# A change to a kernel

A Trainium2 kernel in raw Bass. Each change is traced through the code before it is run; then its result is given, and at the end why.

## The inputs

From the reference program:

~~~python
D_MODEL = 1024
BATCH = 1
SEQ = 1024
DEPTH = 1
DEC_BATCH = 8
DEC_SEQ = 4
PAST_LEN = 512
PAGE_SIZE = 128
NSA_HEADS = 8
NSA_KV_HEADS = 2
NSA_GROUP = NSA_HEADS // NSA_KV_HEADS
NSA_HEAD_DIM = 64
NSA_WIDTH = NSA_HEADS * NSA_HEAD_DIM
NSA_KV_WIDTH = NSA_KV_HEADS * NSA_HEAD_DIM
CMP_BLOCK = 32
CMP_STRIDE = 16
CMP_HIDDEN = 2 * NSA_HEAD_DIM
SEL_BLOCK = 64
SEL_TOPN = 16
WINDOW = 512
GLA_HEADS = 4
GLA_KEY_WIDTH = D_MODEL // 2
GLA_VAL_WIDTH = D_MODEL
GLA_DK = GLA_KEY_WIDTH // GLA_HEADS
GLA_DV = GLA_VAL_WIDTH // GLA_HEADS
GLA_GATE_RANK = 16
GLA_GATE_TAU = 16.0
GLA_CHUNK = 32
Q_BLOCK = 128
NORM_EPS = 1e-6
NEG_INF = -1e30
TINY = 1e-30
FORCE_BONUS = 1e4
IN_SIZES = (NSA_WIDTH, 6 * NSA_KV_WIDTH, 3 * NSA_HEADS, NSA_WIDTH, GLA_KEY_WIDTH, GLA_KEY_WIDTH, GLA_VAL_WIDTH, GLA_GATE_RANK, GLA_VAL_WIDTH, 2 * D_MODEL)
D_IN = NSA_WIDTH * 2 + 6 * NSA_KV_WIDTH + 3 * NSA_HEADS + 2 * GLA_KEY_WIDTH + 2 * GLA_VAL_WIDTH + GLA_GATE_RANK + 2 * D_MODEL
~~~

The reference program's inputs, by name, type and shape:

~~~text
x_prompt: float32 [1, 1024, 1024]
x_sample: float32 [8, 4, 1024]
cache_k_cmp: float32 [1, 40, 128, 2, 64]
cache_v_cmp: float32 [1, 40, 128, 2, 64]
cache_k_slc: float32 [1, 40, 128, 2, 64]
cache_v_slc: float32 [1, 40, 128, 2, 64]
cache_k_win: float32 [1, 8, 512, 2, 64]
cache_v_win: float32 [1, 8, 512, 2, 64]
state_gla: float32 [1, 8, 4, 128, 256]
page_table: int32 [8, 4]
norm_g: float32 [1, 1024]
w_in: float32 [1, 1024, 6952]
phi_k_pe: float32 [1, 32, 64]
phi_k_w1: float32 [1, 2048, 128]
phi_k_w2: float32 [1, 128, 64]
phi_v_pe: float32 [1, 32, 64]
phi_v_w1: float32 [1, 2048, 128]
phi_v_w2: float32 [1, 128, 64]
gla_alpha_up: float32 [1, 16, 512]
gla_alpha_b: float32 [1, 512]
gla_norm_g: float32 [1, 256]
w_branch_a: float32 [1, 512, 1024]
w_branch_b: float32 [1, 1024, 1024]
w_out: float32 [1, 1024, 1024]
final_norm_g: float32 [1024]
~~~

THE TASK -
For this exercise, return every line from the data that holds the string "change".

FINISHED EXERCISE -
# A change to a kernel
A Trainium2 kernel in raw Bass. Each change is traced through the code before it is run; then its result is given, and at the end why.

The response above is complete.